[Opening INPUT DATA section]

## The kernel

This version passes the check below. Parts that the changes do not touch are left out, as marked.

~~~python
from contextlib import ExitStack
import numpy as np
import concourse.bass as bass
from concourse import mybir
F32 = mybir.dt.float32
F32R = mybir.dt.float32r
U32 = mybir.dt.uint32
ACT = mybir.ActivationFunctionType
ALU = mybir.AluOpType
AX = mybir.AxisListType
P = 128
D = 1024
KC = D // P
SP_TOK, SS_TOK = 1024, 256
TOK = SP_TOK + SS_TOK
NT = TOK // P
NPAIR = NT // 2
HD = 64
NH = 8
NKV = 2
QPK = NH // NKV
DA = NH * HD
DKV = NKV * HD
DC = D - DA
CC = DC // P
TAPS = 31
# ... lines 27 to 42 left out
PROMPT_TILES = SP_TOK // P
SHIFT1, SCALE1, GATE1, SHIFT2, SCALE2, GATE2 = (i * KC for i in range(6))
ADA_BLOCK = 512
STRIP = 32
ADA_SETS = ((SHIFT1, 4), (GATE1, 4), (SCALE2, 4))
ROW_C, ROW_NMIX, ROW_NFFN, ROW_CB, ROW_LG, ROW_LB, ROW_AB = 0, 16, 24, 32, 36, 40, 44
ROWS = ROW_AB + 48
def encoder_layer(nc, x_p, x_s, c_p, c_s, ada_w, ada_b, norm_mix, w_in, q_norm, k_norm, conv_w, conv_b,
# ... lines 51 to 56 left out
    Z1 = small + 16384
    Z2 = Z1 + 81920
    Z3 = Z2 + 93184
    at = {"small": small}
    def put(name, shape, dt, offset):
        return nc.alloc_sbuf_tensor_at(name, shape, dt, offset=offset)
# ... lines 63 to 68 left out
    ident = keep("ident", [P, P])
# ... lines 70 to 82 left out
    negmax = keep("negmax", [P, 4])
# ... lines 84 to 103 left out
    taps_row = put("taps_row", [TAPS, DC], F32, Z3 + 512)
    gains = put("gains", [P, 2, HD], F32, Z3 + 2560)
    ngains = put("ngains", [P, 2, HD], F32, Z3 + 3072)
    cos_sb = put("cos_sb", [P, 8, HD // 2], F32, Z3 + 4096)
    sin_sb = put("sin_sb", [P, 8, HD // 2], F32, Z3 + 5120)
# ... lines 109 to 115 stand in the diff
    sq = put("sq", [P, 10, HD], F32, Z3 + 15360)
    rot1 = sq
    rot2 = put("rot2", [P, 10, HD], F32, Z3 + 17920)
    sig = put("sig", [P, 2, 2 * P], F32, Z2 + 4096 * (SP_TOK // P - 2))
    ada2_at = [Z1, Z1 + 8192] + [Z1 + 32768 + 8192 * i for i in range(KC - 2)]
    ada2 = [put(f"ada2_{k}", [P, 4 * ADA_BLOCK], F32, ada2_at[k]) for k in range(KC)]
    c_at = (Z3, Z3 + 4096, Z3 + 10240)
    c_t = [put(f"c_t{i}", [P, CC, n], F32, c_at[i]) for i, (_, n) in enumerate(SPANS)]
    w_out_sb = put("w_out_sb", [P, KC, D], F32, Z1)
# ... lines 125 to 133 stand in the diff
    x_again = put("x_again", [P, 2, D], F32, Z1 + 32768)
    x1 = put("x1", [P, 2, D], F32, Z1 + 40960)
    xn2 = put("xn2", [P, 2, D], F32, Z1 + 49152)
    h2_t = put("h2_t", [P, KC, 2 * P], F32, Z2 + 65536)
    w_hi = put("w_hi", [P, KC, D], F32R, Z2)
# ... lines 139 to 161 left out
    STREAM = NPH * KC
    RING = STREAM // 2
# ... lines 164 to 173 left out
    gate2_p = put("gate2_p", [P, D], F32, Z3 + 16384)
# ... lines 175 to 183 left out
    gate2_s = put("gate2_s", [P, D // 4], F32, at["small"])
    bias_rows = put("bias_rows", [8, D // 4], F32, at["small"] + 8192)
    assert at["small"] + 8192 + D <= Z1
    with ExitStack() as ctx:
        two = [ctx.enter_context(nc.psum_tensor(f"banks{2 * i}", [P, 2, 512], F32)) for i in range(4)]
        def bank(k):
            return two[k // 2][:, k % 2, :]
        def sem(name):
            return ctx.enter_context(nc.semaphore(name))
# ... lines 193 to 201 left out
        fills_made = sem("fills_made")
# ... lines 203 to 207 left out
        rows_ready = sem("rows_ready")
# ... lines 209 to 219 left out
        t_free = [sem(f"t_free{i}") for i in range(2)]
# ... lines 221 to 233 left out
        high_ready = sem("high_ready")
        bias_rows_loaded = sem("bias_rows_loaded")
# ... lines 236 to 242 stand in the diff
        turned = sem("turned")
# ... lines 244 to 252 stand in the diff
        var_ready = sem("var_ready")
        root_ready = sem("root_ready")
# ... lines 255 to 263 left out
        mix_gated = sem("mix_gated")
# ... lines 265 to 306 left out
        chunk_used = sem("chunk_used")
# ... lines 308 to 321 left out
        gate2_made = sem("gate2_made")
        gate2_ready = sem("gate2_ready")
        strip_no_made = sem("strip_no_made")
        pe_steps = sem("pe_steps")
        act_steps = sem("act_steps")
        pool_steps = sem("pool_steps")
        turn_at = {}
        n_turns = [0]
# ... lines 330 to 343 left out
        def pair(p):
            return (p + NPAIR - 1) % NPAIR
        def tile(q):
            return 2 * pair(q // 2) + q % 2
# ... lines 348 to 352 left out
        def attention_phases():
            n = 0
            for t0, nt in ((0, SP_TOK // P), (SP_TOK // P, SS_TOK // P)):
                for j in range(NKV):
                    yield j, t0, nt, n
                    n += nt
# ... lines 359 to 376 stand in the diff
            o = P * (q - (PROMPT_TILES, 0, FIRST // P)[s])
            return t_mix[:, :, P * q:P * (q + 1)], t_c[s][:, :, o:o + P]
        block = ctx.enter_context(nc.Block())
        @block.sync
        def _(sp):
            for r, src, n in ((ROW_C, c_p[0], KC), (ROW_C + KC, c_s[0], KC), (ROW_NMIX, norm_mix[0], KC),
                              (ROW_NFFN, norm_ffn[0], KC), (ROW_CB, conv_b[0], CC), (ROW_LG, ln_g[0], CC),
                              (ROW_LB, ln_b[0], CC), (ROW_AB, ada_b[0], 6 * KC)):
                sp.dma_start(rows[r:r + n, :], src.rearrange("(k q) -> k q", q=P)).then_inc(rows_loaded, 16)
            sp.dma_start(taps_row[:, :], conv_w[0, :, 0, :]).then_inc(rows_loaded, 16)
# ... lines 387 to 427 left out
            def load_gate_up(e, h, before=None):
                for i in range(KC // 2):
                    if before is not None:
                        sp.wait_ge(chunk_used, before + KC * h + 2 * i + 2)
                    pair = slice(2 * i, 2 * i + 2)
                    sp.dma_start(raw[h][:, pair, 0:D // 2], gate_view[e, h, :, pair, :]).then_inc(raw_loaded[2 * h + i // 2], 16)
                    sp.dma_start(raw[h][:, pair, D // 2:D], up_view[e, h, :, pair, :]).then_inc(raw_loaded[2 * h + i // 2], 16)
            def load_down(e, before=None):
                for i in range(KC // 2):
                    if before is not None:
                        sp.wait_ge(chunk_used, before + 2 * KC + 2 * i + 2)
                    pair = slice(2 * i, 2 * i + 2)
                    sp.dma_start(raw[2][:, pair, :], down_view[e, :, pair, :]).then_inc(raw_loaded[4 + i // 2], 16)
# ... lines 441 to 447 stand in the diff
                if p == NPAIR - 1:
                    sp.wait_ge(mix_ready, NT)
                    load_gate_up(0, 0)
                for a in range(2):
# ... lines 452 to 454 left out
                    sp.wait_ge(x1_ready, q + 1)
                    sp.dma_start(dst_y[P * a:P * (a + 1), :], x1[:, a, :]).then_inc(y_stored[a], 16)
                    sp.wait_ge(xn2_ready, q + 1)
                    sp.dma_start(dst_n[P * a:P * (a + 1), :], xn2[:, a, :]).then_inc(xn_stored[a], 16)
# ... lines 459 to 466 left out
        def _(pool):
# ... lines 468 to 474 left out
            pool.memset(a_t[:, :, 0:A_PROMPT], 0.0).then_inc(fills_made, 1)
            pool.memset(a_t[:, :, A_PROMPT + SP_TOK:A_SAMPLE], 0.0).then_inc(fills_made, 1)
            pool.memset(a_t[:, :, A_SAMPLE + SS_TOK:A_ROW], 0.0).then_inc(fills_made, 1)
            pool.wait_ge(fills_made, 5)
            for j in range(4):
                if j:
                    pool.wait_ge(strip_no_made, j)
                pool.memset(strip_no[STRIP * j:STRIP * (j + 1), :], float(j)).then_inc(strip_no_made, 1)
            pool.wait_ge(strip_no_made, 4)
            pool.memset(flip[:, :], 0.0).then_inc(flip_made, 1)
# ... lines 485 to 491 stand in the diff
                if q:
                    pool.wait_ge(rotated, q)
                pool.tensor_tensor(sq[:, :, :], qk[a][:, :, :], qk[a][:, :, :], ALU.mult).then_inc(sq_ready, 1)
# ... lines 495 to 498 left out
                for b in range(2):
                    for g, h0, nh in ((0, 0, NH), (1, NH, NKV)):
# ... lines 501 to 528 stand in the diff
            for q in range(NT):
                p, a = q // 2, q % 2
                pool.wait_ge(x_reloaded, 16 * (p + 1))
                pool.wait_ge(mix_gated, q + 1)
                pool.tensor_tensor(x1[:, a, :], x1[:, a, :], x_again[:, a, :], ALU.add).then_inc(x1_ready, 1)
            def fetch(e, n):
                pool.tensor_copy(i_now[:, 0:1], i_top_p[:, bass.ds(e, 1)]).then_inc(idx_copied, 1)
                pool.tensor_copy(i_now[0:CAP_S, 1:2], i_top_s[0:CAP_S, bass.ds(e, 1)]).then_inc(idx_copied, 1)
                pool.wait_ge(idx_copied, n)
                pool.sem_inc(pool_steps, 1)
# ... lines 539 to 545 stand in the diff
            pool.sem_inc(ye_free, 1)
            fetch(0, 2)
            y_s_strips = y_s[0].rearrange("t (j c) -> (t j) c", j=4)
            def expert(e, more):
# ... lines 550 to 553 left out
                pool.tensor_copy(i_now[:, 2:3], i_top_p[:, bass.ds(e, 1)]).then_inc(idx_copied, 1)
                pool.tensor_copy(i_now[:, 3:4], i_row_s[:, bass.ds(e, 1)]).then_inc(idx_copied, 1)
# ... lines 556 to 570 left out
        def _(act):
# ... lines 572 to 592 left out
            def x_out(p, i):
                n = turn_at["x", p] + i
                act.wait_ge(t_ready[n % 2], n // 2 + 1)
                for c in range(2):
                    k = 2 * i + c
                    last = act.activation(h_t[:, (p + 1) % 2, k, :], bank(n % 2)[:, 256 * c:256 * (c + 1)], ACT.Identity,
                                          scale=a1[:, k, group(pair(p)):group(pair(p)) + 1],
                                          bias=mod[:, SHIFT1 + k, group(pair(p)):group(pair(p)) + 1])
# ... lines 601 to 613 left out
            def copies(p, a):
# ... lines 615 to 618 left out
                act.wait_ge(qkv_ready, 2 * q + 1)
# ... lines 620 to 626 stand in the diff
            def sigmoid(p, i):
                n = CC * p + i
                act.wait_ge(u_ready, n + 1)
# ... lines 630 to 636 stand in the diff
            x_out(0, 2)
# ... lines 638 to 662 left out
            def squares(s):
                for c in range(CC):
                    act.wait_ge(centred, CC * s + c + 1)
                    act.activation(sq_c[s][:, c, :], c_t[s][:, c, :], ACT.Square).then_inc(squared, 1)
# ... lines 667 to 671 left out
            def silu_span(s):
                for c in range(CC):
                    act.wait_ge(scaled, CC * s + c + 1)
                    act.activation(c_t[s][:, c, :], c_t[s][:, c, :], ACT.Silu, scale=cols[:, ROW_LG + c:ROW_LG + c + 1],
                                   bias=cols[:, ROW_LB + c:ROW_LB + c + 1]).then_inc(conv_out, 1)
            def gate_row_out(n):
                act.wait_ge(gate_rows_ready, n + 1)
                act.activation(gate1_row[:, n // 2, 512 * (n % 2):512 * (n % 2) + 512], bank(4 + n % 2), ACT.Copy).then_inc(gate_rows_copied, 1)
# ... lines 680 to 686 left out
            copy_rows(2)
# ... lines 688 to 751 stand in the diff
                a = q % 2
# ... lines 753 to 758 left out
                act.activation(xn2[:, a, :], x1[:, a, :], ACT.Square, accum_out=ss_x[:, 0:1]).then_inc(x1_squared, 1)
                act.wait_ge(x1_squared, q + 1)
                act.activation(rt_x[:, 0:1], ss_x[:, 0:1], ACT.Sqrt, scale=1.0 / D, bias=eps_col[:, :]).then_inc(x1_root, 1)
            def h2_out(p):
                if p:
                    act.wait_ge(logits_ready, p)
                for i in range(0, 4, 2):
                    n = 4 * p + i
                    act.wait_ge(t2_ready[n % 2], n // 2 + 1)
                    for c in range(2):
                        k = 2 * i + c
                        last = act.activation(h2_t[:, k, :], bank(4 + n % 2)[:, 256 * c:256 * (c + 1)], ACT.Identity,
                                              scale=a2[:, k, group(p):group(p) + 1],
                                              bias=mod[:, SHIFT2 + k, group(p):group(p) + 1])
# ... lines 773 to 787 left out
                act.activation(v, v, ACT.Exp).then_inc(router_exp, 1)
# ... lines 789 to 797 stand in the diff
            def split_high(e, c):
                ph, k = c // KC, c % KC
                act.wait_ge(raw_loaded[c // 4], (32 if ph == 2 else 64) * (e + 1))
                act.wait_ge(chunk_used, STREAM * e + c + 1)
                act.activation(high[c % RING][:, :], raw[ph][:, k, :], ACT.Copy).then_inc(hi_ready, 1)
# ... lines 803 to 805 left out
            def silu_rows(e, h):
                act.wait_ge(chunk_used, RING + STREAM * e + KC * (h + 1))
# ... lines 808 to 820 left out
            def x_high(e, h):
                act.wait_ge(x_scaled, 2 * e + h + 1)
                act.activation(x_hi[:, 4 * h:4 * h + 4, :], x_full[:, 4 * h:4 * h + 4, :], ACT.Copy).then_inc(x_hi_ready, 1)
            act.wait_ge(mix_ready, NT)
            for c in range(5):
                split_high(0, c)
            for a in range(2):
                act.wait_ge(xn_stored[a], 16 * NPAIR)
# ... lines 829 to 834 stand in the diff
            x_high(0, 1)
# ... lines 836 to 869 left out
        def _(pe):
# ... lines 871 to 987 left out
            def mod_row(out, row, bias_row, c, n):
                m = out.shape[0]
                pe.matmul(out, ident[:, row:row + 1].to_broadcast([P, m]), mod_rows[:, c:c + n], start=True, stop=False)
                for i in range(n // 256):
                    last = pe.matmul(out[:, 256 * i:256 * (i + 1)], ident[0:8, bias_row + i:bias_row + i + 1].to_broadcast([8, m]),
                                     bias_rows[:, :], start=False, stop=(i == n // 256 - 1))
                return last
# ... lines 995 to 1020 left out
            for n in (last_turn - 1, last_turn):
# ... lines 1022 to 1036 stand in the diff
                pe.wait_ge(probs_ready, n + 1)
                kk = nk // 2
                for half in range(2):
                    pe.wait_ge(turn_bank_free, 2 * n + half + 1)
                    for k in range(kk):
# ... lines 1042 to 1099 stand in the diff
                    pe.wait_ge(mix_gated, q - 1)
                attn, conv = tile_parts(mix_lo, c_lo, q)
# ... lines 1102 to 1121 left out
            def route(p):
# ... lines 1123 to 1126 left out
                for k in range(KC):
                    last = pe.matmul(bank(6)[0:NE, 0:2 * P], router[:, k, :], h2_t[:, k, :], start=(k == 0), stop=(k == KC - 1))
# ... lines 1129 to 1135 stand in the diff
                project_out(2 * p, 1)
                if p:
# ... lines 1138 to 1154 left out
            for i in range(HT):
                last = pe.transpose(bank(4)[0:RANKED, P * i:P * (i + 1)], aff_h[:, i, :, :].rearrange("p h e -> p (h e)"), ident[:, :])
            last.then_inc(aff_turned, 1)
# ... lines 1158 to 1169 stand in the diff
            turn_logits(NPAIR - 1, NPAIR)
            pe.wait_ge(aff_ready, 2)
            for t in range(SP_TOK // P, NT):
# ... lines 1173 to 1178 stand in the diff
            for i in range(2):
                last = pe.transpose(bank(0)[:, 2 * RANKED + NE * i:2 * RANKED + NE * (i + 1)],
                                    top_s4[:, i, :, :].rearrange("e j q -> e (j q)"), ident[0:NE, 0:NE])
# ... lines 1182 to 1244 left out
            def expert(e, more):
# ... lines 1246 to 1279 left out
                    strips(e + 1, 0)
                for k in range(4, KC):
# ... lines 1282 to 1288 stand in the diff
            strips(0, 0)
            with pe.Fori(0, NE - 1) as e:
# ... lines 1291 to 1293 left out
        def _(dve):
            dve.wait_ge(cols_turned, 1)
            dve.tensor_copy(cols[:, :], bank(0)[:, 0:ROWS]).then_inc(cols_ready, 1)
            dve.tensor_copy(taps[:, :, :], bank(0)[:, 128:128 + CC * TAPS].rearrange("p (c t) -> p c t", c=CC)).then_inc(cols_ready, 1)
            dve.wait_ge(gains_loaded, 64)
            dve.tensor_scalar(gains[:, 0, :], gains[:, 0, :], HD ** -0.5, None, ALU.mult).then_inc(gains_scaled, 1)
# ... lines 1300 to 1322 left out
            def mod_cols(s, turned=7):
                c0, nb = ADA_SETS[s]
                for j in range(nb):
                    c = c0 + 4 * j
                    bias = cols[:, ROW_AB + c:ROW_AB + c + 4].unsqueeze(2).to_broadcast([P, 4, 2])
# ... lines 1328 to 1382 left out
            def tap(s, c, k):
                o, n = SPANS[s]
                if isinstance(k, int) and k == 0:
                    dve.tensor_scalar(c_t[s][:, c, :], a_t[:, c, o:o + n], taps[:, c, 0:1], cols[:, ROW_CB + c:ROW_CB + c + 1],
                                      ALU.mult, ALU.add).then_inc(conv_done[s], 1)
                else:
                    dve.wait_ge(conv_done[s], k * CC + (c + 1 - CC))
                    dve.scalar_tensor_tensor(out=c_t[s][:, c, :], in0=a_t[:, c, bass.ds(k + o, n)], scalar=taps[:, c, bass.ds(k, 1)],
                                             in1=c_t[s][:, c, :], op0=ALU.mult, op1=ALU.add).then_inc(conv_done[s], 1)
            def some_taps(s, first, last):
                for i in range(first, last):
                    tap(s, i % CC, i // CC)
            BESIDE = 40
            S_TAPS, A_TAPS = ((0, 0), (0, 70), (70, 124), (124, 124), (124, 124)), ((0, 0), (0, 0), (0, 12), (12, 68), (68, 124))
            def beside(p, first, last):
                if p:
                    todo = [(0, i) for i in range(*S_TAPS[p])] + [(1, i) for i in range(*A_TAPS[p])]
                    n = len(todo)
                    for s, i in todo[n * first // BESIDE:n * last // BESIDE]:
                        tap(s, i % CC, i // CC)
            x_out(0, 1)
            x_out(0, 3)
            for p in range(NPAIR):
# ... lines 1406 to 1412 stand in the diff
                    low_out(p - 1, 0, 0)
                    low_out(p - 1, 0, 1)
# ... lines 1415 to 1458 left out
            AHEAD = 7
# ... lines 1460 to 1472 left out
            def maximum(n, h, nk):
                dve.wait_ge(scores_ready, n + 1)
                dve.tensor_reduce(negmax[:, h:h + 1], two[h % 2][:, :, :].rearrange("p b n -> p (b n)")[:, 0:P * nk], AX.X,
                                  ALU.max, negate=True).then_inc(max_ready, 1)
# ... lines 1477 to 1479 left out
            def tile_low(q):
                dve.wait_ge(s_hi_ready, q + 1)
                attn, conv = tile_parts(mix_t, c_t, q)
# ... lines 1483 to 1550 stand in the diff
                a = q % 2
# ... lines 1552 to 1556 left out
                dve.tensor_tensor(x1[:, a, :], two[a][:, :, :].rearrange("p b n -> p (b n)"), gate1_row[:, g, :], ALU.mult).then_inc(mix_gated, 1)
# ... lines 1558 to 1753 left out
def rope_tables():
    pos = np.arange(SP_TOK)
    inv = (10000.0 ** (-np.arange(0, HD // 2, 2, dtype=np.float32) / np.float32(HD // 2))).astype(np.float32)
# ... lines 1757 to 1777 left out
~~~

[Closing INPUT DATA section]

**EXERCISE REQUIREMENTS**. Output the listing verbatim through the "F32, Z3 + 2560)" line.

**YOUR RESPONSE**.
## The kernel

This version passes the check below. Parts that the changes do not touch are left out, as marked.

~~~python
from contextlib import ExitStack
import numpy as np
import concourse.bass as bass
from concourse import mybir
F32 = mybir.dt.float32
F32R = mybir.dt.float32r
U32 = mybir.dt.uint32
ACT = mybir.ActivationFunctionType
ALU = mybir.AluOpType
AX = mybir.AxisListType
P = 128
D = 1024
KC = D // P
SP_TOK, SS_TOK = 1024, 256
TOK = SP_TOK + SS_TOK
NT = TOK // P
NPAIR = NT // 2
HD = 64
NH = 8
NKV = 2
QPK = NH // NKV
DA = NH * HD
DKV = NKV * HD
DC = D - DA
CC = DC // P
TAPS = 31
# ... lines 27 to 42 left out
PROMPT_TILES = SP_TOK // P
SHIFT1, SCALE1, GATE1, SHIFT2, SCALE2, GATE2 = (i * KC for i in range(6))
ADA_BLOCK = 512
STRIP = 32
ADA_SETS = ((SHIFT1, 4), (GATE1, 4), (SCALE2, 4))
ROW_C, ROW_NMIX, ROW_NFFN, ROW_CB, ROW_LG, ROW_LB, ROW_AB = 0, 16, 24, 32, 36, 40, 44
ROWS = ROW_AB + 48
def encoder_layer(nc, x_p, x_s, c_p, c_s, ada_w, ada_b, norm_mix, w_in, q_norm, k_norm, conv_w, conv_b,
# ... lines 51 to 56 left out
    Z1 = small + 16384
    Z2 = Z1 + 81920
    Z3 = Z2 + 93184
    at = {"small": small}
    def put(name, shape, dt, offset):
        return nc.alloc_sbuf_tensor_at(name, shape, dt, offset=offset)
# ... lines 63 to 68 left out
    ident = keep("ident", [P, P])
# ... lines 70 to 82 left out
    negmax = keep("negmax", [P, 4])
# ... lines 84 to 103 left out
    taps_row = put("taps_row", [TAPS, DC], F32, Z3 + 512)
    gains = put("gains", [P, 2, HD], F32, Z3 + 2560)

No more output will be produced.